(Stored dataset items)
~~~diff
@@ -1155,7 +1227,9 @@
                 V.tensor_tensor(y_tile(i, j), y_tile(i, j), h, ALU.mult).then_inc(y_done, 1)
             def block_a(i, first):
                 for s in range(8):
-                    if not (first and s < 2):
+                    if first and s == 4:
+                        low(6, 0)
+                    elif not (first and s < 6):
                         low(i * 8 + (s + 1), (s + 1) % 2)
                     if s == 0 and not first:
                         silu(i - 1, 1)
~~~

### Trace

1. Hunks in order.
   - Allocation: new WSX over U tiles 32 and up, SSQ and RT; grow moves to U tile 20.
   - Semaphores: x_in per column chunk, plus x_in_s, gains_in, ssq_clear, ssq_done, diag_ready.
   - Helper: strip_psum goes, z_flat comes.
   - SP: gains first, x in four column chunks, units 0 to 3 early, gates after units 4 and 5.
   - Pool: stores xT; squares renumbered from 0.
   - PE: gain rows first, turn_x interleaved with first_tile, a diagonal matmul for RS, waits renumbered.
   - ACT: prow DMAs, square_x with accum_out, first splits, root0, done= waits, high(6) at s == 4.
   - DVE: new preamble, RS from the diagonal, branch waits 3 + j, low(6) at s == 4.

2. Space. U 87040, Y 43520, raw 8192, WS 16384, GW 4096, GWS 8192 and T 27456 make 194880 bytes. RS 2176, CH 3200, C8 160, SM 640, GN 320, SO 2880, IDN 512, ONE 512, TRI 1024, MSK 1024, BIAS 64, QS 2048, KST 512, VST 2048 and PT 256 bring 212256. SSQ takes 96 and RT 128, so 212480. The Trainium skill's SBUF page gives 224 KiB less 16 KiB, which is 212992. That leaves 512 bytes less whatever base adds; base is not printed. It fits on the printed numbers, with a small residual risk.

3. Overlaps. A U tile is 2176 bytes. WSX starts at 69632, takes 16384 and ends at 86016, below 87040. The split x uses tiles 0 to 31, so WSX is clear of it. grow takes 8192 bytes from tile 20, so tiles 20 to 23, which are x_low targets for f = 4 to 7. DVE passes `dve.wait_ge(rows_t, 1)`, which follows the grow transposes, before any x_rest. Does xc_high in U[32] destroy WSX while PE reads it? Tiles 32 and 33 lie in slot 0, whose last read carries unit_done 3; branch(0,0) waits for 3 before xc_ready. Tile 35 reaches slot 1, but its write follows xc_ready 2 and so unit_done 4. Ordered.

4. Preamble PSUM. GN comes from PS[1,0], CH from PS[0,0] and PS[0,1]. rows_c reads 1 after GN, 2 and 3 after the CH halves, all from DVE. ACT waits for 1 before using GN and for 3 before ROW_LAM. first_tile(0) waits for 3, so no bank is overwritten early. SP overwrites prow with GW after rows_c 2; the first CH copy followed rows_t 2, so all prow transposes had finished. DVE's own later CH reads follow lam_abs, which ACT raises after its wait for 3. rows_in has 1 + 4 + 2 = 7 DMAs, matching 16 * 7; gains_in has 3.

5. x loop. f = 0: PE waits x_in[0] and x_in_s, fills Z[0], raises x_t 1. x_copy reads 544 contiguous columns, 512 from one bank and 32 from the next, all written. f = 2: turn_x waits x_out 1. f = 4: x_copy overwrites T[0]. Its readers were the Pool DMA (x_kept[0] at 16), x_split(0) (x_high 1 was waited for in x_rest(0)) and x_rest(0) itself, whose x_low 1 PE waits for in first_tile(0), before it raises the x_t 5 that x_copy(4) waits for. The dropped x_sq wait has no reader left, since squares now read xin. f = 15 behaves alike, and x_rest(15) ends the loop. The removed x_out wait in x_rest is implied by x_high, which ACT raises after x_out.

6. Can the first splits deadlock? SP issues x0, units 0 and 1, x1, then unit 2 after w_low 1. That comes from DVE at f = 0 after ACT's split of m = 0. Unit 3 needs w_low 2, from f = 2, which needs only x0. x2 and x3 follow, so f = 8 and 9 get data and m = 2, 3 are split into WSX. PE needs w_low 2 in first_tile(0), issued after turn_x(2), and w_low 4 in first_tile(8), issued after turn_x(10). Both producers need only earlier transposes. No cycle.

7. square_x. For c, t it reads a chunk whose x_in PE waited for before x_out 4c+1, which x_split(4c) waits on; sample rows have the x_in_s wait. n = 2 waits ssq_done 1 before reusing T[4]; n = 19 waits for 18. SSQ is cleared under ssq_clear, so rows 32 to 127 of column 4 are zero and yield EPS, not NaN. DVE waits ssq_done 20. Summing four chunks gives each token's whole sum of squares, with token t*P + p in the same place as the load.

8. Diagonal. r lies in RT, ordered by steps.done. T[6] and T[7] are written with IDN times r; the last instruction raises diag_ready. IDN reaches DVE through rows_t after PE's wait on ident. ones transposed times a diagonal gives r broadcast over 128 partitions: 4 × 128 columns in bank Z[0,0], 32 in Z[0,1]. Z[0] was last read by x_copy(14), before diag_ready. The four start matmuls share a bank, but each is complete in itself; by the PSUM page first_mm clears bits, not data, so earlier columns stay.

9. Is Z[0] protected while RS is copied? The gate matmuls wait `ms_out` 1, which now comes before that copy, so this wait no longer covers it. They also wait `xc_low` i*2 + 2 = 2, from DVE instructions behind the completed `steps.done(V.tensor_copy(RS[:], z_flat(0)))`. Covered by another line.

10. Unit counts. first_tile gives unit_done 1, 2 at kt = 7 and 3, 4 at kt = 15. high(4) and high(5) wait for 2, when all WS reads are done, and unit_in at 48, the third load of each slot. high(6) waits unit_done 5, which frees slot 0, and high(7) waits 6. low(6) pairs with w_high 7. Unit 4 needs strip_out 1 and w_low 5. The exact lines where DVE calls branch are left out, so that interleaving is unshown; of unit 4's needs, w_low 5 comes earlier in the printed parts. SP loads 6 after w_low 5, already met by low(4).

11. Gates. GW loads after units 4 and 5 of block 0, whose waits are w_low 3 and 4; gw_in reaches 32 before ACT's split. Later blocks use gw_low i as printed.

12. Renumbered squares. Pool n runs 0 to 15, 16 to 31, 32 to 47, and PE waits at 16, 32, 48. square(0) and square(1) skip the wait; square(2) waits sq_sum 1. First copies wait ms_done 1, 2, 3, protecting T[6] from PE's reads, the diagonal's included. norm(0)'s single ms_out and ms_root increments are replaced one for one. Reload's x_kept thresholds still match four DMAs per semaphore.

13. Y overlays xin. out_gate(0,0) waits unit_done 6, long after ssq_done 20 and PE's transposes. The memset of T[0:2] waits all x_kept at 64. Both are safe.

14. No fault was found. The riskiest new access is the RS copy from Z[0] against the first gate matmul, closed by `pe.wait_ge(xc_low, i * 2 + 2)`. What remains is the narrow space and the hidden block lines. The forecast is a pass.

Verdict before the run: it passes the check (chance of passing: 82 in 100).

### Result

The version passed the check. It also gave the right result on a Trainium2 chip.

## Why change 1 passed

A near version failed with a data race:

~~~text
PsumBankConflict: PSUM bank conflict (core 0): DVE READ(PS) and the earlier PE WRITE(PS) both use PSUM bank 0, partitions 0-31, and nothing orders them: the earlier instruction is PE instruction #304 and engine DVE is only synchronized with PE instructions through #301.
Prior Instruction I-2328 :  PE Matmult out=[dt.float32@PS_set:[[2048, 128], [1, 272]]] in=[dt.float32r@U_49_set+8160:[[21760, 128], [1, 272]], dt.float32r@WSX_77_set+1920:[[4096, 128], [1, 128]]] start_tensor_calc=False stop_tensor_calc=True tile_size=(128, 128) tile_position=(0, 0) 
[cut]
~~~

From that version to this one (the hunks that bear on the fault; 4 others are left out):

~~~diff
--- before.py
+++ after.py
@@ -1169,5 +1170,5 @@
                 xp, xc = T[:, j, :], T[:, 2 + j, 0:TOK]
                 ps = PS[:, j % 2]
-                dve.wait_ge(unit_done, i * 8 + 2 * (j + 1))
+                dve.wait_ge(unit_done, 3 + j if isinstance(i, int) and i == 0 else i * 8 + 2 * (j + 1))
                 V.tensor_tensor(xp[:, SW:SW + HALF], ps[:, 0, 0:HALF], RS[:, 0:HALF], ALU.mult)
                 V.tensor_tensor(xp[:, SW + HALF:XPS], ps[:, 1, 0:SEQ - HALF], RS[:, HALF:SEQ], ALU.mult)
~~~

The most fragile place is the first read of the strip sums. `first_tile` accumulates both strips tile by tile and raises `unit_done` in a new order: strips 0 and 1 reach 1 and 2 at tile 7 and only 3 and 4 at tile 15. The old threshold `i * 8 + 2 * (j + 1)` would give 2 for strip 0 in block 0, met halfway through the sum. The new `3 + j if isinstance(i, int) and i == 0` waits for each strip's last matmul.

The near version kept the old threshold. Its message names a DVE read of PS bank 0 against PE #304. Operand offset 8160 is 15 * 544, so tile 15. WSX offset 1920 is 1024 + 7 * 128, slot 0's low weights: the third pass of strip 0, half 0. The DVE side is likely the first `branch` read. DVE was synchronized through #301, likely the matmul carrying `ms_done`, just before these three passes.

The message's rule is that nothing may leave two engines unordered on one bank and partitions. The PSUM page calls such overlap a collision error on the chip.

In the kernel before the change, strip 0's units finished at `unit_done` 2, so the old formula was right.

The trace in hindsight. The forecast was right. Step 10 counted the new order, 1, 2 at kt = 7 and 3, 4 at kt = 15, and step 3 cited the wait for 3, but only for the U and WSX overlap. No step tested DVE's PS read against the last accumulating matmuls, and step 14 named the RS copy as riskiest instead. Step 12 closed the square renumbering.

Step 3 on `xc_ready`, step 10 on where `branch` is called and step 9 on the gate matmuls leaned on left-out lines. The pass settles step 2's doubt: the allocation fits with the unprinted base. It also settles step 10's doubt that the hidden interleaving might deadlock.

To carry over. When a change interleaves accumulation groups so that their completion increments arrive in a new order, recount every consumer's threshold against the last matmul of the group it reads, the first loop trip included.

What to produce ▸
Starting from the top of the records and ending at the line that contains "- Allocation: new", repeat each line exactly and return only those lines.

Answer space ▸
~~~diff
@@ -1155,7 +1227,9 @@
                 V.tensor_tensor(y_tile(i, j), y_tile(i, j), h, ALU.mult).then_inc(y_done, 1)
             def block_a(i, first):
                 for s in range(8):
-                    if not (first and s < 2):
+                    if first and s == 4:
+                        low(6, 0)
+                    elif not (first and s < 6):
                         low(i * 8 + (s + 1), (s + 1) % 2)
                     if s == 0 and not first:
                         silu(i - 1, 1)
~~~

### Trace

1. Hunks in order.
   - Allocation: new WSX over U tiles 32 and up, SSQ and RT; grow moves to U tile 20.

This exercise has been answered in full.